* _Directions_: Answer with a bare number: the count of lines in the records below that have the word "grew".

[[ Supplied material open ]]

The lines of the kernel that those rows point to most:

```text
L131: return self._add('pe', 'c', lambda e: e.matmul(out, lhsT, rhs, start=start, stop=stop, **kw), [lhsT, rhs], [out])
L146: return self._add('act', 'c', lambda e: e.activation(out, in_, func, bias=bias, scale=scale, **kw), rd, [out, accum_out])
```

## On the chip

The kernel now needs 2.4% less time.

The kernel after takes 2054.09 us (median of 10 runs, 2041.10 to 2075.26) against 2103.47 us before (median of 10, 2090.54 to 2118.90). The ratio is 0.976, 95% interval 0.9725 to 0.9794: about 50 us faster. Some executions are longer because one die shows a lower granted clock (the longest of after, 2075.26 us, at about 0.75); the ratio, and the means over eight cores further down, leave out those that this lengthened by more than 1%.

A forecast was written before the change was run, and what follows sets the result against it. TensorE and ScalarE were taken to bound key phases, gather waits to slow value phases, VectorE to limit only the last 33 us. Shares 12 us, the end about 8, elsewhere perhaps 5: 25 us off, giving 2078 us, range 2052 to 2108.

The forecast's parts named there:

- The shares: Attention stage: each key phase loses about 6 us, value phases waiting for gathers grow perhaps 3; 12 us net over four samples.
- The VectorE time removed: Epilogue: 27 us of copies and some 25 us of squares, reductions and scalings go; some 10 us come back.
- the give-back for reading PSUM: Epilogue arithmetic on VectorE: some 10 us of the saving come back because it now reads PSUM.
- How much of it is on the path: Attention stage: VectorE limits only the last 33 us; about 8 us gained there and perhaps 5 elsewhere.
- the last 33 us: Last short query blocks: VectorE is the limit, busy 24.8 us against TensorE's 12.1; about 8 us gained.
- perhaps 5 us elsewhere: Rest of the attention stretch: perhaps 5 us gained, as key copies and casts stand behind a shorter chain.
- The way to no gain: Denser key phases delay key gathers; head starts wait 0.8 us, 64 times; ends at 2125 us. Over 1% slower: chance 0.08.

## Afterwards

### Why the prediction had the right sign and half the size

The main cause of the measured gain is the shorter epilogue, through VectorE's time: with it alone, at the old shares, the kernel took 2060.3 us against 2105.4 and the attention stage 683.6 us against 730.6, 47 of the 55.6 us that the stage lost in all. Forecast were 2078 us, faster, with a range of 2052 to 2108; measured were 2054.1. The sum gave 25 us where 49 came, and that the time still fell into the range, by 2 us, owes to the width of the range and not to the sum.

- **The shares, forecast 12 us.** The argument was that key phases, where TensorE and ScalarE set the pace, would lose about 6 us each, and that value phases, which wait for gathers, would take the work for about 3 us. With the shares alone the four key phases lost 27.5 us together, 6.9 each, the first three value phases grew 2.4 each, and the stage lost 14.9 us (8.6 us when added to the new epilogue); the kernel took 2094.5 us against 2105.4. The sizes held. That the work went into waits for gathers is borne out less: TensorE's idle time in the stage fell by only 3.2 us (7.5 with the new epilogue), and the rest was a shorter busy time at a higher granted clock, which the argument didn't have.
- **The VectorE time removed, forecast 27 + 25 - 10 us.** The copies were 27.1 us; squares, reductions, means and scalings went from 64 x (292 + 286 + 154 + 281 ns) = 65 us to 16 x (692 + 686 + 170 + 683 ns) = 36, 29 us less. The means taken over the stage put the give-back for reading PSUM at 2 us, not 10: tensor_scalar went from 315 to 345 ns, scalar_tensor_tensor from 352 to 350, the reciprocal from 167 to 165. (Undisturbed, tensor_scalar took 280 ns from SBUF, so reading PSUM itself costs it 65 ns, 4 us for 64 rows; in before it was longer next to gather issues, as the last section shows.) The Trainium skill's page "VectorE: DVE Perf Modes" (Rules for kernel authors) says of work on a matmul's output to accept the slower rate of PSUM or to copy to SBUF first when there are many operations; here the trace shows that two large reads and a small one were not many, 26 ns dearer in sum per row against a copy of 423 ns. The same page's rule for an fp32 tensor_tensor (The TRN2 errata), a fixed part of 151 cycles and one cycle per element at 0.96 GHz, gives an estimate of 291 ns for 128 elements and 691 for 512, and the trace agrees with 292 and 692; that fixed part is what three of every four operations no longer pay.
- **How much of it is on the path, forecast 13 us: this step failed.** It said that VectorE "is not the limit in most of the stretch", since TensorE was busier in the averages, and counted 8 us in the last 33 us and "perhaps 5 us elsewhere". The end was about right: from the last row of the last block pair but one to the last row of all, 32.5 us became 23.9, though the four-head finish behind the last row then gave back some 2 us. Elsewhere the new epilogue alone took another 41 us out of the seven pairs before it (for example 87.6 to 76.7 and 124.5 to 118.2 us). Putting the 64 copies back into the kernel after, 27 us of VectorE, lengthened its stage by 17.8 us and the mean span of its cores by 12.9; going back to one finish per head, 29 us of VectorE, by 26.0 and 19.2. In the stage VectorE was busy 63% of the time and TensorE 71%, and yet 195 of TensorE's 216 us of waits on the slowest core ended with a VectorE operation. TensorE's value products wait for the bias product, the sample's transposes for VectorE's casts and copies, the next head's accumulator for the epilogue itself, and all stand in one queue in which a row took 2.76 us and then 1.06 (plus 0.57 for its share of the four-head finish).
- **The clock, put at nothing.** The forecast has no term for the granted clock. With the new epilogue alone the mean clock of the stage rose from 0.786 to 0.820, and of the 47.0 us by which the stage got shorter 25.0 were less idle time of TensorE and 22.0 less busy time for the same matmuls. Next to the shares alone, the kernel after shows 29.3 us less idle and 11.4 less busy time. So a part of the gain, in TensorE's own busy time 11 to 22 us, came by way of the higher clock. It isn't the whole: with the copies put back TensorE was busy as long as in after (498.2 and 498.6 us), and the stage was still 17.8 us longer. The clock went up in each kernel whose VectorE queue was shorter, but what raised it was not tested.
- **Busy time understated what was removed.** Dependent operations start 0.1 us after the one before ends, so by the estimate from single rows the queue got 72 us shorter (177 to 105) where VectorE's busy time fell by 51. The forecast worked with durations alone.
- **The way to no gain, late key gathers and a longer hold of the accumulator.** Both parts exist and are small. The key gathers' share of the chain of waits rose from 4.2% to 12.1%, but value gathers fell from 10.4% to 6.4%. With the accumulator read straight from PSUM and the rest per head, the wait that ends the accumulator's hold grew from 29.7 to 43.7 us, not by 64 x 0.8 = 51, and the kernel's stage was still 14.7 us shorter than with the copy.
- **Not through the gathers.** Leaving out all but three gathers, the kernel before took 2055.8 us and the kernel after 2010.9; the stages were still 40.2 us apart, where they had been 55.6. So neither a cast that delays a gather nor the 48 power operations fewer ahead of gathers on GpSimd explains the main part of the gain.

[[ Supplied material closed ]]

* _Reply to the exercise_: 2